Stored data:

━━━━━━━━

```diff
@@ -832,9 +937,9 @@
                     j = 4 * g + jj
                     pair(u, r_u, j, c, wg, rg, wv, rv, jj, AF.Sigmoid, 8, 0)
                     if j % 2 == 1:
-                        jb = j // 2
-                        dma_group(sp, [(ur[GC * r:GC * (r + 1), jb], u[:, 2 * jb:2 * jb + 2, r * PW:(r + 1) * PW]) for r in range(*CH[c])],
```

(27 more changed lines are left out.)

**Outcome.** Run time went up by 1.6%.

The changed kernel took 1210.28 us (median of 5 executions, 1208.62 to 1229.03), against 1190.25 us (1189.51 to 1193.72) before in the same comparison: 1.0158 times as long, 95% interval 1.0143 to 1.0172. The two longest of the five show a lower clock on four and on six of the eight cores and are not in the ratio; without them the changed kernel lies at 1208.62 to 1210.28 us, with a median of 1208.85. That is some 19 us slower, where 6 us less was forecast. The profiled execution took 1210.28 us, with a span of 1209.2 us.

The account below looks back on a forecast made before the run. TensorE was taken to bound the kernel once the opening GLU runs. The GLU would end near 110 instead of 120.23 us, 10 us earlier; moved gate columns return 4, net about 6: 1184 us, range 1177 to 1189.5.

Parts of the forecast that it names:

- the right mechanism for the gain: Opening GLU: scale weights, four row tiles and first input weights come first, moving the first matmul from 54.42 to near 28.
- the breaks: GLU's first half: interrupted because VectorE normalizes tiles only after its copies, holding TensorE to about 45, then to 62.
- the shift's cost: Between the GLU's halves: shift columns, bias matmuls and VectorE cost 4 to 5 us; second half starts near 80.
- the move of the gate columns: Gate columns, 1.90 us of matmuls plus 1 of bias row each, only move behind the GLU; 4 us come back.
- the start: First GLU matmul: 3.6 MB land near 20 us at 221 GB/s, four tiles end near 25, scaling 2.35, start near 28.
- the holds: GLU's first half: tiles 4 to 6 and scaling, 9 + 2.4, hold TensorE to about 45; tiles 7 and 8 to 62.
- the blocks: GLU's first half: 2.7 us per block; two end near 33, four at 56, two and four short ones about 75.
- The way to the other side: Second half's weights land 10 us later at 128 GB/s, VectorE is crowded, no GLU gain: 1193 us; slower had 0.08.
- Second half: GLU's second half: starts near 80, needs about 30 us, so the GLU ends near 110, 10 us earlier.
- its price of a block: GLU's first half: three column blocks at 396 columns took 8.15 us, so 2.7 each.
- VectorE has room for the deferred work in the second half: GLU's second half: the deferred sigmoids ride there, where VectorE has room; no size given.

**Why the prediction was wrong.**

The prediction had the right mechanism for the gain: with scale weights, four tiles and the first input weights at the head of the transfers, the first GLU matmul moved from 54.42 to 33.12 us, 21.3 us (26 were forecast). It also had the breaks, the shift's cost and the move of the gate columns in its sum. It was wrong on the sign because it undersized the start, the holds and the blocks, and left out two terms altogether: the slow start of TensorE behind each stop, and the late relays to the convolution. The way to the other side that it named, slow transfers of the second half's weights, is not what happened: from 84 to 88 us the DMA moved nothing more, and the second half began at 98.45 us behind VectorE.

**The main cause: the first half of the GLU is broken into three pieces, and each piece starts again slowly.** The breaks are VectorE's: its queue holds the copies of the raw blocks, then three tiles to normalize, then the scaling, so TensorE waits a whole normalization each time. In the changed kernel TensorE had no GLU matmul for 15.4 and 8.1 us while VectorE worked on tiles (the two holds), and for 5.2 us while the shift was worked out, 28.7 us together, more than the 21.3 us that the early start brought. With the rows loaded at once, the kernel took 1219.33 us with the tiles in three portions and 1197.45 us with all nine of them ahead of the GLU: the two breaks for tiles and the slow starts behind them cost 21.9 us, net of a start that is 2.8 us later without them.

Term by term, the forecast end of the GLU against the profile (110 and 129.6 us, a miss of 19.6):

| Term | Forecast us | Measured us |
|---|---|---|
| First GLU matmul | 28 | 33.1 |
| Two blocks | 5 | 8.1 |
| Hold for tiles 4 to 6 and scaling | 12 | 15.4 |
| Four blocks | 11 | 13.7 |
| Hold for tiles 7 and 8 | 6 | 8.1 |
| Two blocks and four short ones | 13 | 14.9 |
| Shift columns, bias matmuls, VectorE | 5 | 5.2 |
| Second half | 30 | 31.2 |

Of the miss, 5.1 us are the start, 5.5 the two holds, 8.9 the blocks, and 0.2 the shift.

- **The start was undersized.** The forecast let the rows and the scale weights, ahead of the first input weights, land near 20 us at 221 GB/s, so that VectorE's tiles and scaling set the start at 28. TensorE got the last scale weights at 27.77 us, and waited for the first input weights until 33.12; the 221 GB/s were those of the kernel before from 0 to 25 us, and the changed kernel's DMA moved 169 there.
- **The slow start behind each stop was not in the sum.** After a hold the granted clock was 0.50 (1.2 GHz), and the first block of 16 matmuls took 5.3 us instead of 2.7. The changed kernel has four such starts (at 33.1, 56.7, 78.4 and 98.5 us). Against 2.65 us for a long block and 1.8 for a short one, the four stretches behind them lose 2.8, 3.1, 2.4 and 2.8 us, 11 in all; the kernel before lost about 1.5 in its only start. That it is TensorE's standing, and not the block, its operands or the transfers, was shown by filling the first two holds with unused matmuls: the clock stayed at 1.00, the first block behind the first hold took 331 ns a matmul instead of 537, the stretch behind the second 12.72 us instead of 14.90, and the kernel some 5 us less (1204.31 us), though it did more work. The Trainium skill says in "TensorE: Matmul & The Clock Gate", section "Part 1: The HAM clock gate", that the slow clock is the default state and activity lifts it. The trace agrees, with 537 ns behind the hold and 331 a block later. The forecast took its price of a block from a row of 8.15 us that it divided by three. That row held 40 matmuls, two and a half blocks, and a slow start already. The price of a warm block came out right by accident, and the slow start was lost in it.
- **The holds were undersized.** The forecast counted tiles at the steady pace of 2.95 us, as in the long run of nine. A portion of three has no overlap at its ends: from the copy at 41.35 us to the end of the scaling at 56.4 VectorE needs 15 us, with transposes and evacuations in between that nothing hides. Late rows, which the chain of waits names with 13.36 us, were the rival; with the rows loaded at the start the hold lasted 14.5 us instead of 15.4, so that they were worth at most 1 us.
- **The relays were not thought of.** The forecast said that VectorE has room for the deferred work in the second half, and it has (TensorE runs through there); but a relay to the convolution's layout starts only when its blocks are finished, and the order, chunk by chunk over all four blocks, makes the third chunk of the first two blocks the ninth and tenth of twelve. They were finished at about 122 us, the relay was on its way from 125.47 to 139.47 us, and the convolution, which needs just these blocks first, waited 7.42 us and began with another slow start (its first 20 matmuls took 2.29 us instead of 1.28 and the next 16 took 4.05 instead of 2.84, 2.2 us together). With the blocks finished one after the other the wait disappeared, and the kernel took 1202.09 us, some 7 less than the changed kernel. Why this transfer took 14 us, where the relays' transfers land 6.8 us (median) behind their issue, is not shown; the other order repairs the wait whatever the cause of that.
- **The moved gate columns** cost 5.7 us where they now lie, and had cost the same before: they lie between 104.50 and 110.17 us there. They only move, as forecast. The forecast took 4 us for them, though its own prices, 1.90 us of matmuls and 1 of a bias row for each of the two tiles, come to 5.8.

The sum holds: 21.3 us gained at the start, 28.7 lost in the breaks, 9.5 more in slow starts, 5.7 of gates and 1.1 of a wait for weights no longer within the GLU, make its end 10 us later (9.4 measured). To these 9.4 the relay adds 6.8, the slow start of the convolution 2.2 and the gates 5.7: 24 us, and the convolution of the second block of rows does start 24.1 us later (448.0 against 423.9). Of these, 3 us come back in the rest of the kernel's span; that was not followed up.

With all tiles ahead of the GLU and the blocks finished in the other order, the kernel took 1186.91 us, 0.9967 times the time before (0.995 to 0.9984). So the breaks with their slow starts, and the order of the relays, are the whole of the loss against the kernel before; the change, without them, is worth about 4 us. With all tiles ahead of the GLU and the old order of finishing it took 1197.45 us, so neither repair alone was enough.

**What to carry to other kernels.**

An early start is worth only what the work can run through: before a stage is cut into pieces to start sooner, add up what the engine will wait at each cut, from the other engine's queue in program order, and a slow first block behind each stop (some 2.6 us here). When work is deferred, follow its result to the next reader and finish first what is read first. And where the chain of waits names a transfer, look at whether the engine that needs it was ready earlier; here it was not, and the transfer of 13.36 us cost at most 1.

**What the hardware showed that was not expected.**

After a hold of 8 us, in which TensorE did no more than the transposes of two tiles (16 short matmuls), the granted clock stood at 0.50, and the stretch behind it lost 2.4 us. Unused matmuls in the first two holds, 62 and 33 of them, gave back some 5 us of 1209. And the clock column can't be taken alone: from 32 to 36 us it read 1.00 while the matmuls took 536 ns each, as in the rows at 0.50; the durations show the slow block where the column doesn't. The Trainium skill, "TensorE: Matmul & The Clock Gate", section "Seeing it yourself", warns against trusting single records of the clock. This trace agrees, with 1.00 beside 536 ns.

━━━━━━━━

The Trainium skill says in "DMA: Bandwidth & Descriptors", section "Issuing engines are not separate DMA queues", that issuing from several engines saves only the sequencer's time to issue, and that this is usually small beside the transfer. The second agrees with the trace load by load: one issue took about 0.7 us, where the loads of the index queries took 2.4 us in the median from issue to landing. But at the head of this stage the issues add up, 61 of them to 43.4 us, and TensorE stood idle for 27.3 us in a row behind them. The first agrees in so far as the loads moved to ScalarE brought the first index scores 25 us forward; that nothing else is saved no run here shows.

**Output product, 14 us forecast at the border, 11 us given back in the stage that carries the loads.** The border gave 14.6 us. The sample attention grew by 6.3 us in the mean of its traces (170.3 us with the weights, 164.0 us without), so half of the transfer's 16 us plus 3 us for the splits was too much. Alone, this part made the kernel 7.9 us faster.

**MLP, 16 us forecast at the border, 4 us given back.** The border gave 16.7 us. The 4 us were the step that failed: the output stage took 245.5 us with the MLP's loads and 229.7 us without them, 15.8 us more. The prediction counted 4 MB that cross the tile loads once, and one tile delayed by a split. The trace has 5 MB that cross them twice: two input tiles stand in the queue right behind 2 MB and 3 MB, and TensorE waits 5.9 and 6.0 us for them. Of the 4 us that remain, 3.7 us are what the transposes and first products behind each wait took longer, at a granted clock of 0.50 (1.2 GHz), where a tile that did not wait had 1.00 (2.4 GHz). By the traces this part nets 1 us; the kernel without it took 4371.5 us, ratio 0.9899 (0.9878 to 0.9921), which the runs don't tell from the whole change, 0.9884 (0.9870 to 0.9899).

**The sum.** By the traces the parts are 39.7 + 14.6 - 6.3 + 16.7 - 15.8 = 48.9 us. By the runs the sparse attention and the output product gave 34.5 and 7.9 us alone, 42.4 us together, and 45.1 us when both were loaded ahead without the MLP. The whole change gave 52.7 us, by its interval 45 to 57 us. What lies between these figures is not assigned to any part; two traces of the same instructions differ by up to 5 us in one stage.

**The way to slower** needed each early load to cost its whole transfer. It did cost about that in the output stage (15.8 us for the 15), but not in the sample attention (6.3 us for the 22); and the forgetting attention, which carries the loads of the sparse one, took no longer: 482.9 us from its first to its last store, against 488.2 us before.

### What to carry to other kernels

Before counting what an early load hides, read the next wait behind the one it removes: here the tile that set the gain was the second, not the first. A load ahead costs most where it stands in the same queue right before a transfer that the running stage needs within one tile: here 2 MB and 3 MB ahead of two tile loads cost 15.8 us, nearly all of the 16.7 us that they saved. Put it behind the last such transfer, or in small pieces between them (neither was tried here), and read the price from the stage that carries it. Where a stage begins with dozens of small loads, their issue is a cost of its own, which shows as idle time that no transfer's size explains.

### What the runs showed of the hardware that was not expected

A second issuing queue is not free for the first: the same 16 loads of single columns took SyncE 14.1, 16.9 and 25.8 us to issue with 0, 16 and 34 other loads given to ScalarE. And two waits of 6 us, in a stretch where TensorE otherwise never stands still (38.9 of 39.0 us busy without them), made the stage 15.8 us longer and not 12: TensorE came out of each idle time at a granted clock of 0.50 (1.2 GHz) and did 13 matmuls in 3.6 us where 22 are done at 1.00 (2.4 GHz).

━━━━━━━━

Work required
Working from the records above, write out verbatim only the lines from the line containing "- the start: First" through the line containing "prediction was wrong.**".

Written answer
- the start: First GLU matmul: 3.6 MB land near 20 us at 221 GB/s, four tiles end near 25, scaling 2.35, start near 28.
- the holds: GLU's first half: tiles 4 to 6 and scaling, 9 + 2.4, hold TensorE to about 45; tiles 7 and 8 to 62.
- the blocks: GLU's first half: 2.7 us per block; two end near 33, four at 56, two and four short ones about 75.
- The way to the other side: Second half's weights land 10 us later at 128 GB/s, VectorE is crowded, no GLU gain: 1193 us; slower had 0.08.
- Second half: GLU's second half: starts near 80, needs about 30 us, so the GLU ends near 110, 10 us earlier.
- its price of a block: GLU's first half: three column blocks at 396 columns took 8.15 us, so 2.7 each.
- VectorE has room for the deferred work in the second half: GLU's second half: the deferred sigmoids ride there, where VectorE has room; no size given.

**Why the prediction was wrong.**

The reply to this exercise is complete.